Collected data entries

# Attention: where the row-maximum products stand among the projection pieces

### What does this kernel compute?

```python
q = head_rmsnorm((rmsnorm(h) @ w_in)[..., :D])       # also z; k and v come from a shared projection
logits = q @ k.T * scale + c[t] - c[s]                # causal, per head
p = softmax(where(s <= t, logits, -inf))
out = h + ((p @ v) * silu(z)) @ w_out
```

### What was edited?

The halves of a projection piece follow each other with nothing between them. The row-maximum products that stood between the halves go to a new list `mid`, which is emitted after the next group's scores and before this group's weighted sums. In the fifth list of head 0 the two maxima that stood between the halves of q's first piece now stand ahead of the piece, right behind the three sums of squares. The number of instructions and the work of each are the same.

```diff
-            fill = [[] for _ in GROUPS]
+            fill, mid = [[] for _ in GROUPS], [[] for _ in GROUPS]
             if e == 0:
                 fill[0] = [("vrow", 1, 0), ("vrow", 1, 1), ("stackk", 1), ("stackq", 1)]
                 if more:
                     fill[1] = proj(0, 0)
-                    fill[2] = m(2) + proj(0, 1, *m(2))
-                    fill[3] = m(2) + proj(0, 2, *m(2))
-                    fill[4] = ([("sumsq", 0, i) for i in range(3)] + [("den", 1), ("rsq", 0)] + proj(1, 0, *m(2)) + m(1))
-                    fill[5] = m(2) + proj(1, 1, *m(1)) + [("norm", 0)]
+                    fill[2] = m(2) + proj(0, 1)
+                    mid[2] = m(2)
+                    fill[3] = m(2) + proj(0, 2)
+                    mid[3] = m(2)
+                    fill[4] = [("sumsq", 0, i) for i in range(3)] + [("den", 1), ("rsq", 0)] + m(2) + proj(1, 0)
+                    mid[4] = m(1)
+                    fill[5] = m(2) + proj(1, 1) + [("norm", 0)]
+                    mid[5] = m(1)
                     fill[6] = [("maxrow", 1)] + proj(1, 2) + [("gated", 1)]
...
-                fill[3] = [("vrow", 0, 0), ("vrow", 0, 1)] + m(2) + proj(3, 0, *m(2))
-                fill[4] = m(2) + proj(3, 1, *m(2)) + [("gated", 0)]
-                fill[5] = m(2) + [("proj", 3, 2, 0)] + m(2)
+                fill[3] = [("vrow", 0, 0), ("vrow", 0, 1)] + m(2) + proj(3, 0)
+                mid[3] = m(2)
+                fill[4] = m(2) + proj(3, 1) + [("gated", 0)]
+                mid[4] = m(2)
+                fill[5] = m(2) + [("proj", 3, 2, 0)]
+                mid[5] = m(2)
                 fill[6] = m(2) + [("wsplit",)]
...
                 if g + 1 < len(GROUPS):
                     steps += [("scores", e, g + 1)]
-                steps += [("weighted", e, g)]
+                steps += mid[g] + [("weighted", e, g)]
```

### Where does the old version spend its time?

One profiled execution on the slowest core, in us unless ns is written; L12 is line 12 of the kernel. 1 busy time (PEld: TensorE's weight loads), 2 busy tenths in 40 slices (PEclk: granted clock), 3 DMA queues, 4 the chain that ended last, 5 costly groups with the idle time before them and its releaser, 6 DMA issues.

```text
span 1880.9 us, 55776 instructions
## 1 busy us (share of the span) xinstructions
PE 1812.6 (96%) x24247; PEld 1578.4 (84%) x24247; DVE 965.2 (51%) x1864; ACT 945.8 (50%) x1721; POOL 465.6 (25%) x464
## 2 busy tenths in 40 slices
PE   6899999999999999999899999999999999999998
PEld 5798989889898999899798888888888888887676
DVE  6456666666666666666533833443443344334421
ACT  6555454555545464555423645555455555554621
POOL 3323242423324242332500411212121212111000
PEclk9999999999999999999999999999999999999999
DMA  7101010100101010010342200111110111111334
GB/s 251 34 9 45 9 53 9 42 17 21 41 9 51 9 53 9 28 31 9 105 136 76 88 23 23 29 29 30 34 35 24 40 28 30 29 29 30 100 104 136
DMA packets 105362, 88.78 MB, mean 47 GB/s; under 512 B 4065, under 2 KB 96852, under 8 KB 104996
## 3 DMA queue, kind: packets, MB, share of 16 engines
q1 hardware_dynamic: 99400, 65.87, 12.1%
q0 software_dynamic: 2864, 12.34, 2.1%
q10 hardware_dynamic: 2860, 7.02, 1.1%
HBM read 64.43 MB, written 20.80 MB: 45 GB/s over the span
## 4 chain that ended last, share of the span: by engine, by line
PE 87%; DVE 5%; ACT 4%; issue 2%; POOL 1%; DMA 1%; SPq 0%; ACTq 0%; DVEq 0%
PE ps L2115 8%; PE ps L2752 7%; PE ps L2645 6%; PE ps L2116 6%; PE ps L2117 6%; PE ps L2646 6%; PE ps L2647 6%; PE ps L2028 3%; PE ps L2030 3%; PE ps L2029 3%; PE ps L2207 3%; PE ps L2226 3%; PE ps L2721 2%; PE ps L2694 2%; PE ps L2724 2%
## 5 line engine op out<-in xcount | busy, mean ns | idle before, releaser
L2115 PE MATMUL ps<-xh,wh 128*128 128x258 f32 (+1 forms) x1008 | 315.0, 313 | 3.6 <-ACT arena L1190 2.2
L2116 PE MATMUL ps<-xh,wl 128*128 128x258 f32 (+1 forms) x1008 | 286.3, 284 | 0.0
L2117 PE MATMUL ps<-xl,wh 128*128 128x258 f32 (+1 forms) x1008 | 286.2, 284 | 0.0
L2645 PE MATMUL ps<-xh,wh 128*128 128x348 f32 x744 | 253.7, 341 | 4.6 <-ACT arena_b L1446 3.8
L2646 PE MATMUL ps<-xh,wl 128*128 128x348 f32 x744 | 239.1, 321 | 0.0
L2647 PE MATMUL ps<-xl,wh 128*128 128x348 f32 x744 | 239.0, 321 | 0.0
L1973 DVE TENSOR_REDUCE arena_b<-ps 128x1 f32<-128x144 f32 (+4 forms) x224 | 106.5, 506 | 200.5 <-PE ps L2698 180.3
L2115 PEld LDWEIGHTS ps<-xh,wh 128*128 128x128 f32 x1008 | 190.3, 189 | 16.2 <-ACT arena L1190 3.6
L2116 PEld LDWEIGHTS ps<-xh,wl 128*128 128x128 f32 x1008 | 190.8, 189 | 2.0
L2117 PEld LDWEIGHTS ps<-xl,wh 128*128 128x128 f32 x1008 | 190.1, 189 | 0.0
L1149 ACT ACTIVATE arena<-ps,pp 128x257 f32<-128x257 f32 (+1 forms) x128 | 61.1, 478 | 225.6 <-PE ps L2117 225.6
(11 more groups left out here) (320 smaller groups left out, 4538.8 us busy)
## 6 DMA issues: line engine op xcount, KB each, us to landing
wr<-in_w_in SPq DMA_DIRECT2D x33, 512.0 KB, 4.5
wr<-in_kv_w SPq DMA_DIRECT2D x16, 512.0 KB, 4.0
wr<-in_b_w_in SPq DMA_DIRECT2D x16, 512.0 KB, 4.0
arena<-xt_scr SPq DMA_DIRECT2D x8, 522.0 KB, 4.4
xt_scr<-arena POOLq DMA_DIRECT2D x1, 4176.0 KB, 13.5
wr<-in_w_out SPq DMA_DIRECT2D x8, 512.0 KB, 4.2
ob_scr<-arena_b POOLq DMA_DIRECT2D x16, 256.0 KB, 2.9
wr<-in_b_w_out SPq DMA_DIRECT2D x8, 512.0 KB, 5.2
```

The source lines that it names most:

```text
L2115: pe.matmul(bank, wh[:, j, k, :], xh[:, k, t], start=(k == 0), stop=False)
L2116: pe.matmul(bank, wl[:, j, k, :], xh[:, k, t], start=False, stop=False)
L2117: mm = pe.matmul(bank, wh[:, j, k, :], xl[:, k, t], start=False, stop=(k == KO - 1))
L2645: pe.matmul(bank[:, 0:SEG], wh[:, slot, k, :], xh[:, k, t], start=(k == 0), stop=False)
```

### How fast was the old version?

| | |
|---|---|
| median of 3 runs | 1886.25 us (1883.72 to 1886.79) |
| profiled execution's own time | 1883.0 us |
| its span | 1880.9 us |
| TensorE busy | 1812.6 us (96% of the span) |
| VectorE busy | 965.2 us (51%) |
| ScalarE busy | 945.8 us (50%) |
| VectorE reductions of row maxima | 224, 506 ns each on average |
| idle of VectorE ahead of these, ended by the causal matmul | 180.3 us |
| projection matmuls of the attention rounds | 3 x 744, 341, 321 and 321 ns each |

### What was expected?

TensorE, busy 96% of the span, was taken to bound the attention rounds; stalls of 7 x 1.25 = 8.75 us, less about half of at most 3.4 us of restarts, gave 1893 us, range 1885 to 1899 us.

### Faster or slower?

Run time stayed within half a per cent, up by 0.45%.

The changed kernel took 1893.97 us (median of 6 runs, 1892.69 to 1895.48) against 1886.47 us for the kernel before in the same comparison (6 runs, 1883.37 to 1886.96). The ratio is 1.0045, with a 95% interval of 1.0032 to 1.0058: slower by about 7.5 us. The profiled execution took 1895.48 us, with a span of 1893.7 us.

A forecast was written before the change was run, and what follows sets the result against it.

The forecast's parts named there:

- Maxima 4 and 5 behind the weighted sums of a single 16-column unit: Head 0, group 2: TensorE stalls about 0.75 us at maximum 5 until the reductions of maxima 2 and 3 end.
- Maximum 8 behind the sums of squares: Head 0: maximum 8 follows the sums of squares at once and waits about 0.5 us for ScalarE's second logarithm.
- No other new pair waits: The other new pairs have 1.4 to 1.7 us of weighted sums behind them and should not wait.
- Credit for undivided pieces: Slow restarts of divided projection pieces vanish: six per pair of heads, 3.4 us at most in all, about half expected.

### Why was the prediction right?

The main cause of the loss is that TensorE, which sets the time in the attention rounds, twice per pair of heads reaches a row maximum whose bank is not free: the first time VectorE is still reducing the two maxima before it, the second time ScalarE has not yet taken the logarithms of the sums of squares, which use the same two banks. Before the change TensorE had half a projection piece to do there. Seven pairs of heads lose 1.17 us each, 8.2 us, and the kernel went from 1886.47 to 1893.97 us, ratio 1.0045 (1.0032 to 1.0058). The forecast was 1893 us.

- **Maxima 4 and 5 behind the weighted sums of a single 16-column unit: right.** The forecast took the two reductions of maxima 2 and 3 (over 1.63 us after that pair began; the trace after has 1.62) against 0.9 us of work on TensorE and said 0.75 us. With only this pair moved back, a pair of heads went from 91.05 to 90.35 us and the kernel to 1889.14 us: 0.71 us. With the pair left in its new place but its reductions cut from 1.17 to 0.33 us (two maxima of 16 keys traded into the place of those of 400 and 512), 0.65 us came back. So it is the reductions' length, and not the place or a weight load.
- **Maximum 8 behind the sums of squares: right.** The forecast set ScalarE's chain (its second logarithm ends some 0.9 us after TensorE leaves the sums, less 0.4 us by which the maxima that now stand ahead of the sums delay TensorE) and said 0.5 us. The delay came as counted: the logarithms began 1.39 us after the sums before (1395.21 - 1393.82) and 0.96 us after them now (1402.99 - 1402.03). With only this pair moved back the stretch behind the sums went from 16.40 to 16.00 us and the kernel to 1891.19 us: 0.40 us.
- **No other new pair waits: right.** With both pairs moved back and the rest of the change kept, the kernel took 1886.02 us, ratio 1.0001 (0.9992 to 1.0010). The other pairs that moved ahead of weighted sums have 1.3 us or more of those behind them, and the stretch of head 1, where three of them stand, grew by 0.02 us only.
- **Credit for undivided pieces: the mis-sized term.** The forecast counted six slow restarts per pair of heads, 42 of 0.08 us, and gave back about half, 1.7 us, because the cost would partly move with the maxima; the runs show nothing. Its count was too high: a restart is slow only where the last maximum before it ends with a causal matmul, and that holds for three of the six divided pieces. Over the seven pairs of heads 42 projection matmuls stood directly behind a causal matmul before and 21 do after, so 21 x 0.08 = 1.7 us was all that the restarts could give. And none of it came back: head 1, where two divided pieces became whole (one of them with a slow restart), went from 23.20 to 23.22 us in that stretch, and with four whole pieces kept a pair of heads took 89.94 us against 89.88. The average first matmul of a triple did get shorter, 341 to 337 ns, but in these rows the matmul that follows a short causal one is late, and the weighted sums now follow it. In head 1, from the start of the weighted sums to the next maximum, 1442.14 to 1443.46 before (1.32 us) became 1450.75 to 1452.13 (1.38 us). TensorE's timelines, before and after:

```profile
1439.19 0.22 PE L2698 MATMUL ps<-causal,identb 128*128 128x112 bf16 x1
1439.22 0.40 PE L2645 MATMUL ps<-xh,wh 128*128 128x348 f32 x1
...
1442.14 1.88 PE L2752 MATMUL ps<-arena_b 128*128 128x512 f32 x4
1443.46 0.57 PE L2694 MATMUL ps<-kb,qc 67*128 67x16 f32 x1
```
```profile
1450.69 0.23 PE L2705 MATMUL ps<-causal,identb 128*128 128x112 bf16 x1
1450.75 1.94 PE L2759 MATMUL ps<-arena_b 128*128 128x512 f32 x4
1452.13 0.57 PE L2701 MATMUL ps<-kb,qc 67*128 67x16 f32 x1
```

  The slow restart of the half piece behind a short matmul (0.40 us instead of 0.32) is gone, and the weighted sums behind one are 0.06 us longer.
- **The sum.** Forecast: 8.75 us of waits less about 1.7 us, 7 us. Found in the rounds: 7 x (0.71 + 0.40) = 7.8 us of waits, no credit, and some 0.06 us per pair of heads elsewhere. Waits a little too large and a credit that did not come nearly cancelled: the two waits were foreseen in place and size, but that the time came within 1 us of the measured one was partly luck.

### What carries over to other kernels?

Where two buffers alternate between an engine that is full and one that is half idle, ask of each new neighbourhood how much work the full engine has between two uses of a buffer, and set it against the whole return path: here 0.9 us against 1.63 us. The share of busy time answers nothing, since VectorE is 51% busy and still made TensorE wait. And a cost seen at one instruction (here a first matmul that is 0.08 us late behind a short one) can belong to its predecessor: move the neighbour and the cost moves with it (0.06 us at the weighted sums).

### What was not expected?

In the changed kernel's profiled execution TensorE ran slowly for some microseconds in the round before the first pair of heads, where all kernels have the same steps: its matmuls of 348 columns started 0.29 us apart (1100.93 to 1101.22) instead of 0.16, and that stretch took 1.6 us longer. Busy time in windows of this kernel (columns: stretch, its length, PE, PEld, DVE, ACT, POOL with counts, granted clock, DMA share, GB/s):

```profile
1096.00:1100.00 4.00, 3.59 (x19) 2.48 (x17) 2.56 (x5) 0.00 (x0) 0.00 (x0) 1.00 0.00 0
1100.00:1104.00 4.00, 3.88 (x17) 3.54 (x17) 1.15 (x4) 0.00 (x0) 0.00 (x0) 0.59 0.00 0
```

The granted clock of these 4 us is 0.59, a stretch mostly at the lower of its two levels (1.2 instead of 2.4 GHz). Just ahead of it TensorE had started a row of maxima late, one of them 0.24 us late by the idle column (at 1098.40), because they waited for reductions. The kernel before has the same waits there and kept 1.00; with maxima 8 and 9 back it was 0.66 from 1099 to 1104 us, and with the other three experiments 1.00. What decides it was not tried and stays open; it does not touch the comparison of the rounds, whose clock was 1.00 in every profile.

**TASK DETAILS**
Among the lines above, which ones include the word "range"? Copy them.

**TASK ANSWER**
-                    fill[4] = ([("sumsq", 0, i) for i in range(3)] + [("den", 1), ("rsq", 0)] + proj(1, 0, *m(2)) + m(1))
+                    fill[4] = [("sumsq", 0, i) for i in range(3)] + [("den", 1), ("rsq", 0)] + m(2) + proj(1, 0)
TensorE, busy 96% of the span, was taken to bound the attention rounds; stalls of 7 x 1.25 = 8.75 us, less about half of at most 3.4 us of restarts, gave 1893 us, range 1885 to 1899 us.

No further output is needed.